→ **Exercise description**: In the records below, find the line that contains "0..4 are covered." and the line that contains "So columns 3". Set down exactly those lines and every line between them, and nothing more.

→ **Input material**:

----------------------------------------

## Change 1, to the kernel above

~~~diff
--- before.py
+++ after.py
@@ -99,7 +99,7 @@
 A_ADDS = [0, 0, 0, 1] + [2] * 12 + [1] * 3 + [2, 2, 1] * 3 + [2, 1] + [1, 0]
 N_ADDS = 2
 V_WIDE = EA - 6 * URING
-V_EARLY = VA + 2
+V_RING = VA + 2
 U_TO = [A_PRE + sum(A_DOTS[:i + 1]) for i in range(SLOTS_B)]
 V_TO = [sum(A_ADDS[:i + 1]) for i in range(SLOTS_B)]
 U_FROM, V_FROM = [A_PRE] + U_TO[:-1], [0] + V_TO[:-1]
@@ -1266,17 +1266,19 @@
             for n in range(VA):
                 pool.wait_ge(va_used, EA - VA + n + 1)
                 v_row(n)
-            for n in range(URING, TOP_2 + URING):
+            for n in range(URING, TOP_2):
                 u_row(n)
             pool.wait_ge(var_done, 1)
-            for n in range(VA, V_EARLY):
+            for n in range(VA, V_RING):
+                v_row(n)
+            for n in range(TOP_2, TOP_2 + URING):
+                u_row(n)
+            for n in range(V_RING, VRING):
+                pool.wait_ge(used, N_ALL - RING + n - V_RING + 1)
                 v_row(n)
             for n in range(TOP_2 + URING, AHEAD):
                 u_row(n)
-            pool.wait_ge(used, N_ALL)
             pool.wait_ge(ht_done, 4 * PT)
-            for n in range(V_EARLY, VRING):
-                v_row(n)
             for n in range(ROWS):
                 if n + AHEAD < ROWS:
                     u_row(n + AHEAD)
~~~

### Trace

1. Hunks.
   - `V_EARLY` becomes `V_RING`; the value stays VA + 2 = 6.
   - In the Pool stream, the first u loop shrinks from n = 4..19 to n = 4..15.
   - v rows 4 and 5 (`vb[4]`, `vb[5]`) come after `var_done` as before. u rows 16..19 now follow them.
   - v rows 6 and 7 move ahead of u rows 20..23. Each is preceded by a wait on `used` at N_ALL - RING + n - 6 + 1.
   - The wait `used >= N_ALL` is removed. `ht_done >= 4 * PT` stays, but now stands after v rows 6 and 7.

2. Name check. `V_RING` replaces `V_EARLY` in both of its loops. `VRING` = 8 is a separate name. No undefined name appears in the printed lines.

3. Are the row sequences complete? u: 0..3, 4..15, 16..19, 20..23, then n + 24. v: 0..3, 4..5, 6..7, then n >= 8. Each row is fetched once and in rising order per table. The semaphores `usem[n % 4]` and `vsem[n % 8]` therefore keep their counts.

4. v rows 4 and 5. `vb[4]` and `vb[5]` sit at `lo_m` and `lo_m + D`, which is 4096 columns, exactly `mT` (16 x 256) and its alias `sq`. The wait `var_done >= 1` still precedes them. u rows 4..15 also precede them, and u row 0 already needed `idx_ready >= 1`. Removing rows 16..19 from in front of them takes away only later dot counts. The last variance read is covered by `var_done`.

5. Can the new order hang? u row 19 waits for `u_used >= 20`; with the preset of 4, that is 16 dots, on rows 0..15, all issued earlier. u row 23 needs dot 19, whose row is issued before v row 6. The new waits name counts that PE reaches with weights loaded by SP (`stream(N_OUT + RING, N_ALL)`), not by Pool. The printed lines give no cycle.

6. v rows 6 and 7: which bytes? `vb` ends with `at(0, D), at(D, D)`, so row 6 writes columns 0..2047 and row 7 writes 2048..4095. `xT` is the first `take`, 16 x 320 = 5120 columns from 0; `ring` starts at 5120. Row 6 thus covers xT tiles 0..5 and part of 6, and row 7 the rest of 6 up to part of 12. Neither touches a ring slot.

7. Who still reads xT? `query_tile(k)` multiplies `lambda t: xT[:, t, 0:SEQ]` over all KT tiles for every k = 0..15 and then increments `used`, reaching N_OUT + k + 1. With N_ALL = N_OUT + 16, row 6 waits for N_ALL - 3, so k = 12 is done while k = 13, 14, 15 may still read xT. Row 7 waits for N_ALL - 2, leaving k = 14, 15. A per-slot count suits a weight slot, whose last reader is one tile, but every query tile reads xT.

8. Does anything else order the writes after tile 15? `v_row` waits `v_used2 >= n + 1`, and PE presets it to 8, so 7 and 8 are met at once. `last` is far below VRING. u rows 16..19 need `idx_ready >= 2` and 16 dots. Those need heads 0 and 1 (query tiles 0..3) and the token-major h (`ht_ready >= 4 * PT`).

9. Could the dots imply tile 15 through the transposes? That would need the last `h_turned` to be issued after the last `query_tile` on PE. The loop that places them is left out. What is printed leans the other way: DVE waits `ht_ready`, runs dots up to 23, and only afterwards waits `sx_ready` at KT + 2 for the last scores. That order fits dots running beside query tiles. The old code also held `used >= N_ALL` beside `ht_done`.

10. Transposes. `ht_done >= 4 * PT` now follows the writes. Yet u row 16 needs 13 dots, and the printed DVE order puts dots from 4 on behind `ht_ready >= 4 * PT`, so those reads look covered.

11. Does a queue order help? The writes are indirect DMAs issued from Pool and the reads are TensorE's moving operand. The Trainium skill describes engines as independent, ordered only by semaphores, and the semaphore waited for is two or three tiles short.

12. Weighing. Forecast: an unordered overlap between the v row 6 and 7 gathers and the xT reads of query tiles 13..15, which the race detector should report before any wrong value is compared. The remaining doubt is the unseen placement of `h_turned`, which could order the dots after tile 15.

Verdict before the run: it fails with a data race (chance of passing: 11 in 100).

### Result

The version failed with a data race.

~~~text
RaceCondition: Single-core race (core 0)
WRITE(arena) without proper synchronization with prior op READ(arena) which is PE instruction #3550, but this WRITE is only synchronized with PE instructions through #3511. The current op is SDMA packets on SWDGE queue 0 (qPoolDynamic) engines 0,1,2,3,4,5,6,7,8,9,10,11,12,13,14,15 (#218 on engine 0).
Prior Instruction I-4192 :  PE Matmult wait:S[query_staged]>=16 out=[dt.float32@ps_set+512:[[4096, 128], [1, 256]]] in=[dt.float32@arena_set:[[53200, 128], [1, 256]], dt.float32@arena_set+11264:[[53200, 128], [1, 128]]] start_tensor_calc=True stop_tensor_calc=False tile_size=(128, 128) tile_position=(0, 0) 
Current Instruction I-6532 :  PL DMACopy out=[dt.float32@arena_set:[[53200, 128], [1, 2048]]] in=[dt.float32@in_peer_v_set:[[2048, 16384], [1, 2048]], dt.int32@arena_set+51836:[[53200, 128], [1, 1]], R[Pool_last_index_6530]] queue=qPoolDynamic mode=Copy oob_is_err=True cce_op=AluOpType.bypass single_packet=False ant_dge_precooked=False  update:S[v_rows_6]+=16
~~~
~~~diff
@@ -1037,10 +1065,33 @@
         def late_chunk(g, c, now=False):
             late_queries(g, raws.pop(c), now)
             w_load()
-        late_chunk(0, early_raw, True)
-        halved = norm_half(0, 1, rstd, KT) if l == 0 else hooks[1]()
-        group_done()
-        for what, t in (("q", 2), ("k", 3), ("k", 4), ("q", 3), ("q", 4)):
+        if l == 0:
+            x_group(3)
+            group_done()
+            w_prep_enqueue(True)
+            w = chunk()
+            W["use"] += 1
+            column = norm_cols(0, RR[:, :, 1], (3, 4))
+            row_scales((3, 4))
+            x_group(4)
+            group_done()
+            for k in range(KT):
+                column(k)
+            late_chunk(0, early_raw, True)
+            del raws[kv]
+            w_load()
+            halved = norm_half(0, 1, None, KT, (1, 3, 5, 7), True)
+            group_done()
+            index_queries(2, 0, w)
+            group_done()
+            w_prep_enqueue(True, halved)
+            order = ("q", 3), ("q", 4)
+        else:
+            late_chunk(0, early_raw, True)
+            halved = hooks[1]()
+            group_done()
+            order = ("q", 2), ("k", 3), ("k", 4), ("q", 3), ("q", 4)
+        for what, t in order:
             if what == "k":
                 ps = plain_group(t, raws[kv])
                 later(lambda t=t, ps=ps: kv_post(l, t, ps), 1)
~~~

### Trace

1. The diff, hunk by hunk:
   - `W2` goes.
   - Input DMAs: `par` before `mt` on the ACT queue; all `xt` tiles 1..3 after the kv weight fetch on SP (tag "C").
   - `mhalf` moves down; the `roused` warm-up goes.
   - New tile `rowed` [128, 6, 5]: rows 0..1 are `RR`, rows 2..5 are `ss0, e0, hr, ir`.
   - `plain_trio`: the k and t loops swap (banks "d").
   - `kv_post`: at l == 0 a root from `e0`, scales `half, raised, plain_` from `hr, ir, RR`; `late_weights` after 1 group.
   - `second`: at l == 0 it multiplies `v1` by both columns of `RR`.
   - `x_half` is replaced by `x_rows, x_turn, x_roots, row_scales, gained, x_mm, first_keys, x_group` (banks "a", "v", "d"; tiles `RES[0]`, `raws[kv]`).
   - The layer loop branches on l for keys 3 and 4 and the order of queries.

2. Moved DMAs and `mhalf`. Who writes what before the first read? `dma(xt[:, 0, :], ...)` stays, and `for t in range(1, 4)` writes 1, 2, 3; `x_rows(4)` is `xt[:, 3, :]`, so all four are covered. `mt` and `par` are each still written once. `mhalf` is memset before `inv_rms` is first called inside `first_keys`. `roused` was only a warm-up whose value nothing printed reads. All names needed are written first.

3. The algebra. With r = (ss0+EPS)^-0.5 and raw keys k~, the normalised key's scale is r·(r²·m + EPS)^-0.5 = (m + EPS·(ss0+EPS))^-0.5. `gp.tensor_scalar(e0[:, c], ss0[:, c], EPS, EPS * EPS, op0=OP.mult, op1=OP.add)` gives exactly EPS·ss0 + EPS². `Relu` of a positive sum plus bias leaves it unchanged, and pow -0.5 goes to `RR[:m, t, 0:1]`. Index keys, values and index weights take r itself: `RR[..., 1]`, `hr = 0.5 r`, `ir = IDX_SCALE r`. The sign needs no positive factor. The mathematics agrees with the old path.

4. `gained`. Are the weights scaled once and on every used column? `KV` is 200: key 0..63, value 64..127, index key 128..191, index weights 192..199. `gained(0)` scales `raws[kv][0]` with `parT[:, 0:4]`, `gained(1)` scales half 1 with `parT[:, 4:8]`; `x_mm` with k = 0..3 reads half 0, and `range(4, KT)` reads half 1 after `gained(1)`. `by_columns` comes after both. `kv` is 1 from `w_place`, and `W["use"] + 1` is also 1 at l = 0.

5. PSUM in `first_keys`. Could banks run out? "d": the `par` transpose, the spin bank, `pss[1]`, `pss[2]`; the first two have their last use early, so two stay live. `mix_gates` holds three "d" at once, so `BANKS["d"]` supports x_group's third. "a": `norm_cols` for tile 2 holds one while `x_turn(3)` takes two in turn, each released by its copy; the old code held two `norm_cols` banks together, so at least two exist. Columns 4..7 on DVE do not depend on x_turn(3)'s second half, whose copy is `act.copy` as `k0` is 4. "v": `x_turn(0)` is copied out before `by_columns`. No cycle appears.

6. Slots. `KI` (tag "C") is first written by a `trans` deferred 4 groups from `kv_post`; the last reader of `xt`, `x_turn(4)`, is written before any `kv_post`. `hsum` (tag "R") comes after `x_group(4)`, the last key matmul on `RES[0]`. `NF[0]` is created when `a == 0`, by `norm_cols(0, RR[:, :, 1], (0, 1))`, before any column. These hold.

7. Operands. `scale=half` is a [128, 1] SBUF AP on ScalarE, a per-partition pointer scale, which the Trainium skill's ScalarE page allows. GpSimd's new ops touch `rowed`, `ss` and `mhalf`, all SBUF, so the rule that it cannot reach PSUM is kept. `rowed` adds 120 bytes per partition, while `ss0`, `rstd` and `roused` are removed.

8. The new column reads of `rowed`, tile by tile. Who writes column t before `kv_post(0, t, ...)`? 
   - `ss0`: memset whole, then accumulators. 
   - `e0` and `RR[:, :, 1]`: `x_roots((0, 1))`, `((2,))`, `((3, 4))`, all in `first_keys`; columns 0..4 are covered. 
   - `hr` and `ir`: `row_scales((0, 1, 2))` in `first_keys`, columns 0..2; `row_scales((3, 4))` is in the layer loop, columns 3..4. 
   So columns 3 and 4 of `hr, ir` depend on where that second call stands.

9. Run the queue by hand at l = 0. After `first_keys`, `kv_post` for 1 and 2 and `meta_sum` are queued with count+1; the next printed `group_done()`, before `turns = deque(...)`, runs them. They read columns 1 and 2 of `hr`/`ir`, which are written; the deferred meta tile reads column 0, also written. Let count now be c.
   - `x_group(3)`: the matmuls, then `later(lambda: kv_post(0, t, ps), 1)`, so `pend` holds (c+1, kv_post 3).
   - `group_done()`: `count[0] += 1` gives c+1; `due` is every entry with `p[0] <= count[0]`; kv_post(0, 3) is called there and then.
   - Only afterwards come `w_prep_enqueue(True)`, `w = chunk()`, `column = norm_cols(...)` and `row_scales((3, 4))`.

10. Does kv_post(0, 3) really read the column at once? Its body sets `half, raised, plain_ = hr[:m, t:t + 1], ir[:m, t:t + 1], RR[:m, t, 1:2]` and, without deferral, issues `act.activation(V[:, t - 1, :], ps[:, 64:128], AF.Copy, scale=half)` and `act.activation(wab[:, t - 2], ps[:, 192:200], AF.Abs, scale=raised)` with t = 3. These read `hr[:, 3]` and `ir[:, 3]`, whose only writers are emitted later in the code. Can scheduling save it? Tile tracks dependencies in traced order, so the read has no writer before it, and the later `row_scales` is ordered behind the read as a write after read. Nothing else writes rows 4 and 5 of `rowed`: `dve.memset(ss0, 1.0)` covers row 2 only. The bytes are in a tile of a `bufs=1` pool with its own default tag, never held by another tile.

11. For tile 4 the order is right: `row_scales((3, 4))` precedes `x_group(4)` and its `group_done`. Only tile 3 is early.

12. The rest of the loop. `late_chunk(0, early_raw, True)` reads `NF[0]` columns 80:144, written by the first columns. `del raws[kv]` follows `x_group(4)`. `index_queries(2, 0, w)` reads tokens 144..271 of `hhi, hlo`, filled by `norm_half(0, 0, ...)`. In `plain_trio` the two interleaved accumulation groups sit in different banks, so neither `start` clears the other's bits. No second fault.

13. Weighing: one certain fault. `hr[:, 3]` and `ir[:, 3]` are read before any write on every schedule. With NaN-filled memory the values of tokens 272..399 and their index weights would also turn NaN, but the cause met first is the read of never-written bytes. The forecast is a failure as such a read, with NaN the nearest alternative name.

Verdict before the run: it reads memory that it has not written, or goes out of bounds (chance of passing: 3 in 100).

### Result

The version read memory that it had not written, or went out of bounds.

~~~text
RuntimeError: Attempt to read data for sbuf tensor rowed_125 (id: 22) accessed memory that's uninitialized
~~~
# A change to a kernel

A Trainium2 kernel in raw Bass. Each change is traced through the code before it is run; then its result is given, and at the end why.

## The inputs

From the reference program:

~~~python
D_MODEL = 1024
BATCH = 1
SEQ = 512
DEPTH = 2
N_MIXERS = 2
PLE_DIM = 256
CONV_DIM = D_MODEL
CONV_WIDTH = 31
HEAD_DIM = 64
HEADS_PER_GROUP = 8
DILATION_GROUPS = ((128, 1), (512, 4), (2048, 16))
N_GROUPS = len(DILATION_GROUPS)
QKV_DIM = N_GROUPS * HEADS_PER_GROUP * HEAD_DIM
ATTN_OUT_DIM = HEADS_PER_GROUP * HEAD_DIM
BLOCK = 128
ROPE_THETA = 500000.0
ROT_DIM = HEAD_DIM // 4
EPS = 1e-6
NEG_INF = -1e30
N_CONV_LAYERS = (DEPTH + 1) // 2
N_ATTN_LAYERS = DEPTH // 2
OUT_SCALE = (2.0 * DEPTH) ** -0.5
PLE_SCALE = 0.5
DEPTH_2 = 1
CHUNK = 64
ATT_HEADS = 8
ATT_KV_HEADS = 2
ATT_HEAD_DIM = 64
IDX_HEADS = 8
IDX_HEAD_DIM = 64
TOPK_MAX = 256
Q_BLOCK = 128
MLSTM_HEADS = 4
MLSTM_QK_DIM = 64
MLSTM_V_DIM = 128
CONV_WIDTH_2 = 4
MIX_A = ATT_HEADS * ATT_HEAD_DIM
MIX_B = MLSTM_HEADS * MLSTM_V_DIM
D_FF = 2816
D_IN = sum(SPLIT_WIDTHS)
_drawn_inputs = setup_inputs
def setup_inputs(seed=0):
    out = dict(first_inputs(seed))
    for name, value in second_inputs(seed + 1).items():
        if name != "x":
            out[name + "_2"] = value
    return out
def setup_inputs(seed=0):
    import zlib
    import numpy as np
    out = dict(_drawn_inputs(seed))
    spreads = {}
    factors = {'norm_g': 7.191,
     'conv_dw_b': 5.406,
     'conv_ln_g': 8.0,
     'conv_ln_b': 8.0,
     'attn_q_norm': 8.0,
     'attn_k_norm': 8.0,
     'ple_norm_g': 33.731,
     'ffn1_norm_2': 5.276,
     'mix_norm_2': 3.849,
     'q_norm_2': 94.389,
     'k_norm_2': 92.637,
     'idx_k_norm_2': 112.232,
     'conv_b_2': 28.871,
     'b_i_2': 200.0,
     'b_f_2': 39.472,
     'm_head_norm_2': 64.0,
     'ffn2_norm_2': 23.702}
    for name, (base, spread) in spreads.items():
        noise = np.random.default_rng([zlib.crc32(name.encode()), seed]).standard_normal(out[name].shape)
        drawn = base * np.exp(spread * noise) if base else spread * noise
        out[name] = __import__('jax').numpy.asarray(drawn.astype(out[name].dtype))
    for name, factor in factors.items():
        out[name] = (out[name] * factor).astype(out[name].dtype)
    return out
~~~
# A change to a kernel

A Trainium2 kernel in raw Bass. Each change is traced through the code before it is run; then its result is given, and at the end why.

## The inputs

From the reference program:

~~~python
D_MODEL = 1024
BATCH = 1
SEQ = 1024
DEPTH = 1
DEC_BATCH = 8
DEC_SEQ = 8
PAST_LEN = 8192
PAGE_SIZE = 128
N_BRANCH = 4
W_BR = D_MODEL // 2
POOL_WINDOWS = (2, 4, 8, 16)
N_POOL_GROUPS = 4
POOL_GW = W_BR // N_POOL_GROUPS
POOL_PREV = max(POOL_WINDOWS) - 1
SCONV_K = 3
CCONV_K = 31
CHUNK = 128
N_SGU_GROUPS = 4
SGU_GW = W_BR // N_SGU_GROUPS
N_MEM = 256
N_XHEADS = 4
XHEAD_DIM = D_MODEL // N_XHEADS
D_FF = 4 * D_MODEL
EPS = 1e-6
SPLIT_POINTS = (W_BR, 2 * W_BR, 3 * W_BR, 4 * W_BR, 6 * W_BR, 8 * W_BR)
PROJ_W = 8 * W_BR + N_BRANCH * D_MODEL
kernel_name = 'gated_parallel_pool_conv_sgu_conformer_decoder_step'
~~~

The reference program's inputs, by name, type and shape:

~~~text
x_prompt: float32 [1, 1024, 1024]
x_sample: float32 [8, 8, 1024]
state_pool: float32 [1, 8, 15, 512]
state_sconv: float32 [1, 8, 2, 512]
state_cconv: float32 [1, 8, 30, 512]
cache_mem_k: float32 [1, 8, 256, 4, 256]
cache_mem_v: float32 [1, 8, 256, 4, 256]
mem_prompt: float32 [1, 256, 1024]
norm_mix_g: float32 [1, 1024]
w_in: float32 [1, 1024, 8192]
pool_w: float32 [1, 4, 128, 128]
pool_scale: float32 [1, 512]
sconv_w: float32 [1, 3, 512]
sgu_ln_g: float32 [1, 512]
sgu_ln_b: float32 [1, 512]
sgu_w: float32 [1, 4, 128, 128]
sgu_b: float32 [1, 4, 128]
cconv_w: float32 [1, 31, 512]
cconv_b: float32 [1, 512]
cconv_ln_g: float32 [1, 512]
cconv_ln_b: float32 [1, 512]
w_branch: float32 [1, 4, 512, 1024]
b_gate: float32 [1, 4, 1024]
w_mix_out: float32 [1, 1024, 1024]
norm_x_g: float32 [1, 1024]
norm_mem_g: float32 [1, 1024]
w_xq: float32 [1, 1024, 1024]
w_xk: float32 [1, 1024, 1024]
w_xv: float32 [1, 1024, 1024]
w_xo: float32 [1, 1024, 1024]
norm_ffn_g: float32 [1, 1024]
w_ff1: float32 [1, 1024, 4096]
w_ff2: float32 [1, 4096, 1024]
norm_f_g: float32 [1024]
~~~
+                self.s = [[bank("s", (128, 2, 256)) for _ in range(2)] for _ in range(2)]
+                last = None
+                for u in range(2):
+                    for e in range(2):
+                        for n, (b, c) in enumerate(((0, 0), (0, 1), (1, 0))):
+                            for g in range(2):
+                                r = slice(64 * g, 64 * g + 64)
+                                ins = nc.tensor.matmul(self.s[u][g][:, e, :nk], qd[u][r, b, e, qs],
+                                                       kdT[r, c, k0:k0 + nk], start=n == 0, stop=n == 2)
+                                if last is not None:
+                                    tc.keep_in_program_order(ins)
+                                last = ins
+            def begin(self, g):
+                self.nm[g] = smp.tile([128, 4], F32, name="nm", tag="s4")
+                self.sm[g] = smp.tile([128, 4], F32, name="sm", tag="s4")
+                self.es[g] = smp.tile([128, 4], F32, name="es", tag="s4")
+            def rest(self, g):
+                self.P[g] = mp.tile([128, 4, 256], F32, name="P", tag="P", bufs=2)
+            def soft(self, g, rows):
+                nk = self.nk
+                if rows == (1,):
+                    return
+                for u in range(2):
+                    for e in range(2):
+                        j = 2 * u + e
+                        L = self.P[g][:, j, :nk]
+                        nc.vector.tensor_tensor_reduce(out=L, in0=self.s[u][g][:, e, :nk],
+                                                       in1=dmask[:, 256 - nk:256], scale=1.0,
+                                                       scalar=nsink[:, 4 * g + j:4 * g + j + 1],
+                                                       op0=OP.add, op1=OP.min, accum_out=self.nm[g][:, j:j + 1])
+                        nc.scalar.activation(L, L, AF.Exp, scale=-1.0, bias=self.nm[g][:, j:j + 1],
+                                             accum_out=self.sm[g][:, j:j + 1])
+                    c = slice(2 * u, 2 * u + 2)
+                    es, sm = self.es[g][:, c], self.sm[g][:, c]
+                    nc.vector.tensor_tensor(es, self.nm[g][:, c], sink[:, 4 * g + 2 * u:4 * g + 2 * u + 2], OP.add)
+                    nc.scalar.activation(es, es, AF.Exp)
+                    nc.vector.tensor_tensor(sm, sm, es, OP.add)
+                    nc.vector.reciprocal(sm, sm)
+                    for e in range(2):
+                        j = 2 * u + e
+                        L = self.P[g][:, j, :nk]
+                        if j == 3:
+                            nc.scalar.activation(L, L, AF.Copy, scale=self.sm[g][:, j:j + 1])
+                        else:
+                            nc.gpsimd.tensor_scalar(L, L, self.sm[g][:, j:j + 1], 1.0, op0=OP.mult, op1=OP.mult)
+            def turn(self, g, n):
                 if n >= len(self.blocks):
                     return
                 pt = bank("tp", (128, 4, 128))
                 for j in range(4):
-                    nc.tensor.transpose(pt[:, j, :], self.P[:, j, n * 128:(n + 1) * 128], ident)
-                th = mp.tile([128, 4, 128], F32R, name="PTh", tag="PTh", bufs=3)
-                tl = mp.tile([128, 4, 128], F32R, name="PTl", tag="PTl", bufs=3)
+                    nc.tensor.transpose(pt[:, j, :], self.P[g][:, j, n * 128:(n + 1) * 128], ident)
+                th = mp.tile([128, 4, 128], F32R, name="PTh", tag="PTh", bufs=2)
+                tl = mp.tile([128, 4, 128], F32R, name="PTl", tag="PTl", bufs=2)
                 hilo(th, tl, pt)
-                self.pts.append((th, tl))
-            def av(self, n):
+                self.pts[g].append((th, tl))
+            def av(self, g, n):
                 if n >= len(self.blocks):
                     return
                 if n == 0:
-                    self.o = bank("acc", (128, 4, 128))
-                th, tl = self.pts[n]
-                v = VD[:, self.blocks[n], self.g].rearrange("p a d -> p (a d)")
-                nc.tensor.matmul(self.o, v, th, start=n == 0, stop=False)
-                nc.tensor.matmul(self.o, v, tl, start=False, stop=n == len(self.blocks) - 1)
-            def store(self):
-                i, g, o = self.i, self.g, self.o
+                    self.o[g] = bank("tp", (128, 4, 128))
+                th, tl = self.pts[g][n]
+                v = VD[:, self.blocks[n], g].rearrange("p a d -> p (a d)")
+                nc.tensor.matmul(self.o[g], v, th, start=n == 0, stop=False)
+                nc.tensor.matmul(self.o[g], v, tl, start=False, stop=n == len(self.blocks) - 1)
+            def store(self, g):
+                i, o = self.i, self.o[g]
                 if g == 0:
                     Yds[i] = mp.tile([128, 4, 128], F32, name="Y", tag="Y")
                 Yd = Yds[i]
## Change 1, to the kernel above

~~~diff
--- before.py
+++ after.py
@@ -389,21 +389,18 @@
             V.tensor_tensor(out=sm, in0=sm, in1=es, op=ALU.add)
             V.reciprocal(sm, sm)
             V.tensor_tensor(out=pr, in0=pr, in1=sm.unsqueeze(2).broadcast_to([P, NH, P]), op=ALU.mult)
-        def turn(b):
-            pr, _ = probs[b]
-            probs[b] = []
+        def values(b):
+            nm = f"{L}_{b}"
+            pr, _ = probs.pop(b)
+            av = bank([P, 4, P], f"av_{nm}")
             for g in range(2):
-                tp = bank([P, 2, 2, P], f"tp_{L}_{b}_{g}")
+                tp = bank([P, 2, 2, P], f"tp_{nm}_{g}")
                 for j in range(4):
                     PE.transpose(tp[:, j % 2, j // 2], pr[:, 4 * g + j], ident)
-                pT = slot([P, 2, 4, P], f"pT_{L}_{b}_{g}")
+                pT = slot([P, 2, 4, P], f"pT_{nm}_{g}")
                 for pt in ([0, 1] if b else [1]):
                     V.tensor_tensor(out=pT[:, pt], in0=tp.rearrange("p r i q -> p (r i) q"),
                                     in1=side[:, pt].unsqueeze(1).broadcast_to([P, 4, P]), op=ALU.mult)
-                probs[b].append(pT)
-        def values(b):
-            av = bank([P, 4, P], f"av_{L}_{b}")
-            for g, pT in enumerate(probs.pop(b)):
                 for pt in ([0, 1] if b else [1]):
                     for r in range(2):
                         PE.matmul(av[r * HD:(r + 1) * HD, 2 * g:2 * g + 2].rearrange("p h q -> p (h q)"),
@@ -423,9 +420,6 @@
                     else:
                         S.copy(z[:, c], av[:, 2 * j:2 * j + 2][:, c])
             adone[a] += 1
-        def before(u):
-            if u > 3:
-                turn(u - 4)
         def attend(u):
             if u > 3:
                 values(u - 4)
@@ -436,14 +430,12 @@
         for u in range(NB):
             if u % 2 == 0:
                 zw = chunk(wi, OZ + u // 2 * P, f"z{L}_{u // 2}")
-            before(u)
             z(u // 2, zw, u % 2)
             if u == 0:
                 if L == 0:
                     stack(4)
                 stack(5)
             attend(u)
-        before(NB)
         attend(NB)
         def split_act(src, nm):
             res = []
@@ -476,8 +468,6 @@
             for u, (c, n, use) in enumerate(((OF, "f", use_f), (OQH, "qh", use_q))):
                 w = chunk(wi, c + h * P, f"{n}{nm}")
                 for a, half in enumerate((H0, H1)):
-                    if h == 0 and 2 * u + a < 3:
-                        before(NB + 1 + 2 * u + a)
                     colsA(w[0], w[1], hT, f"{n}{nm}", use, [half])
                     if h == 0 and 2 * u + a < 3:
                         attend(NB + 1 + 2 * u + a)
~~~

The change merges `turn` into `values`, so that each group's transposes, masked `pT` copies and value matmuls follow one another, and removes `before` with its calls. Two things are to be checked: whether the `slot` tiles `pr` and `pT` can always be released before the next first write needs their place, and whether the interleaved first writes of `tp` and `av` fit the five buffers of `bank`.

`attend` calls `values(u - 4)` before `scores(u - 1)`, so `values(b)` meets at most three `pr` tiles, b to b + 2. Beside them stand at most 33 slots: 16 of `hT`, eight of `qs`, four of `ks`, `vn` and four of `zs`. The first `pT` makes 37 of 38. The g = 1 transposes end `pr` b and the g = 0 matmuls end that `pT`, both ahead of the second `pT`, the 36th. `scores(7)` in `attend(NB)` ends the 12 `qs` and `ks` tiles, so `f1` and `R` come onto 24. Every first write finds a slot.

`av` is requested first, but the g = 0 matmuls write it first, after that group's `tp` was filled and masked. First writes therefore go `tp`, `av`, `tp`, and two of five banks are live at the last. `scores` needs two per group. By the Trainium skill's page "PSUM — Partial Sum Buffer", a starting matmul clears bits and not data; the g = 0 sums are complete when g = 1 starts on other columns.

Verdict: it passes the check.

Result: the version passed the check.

----------------------------------------

→ **Solution**:
   - `e0` and `RR[:, :, 1]`: `x_roots((0, 1))`, `((2,))`, `((3, 4))`, all in `first_keys`; columns 0..4 are covered. 
   - `hr` and `ir`: `row_scales((0, 1, 2))` in `first_keys`, columns 0..2; `row_scales((3, 4))` is in the layer loop, columns 3..4. 
   So columns 3 and 4 of `hr, ir` depend on where that second call stands.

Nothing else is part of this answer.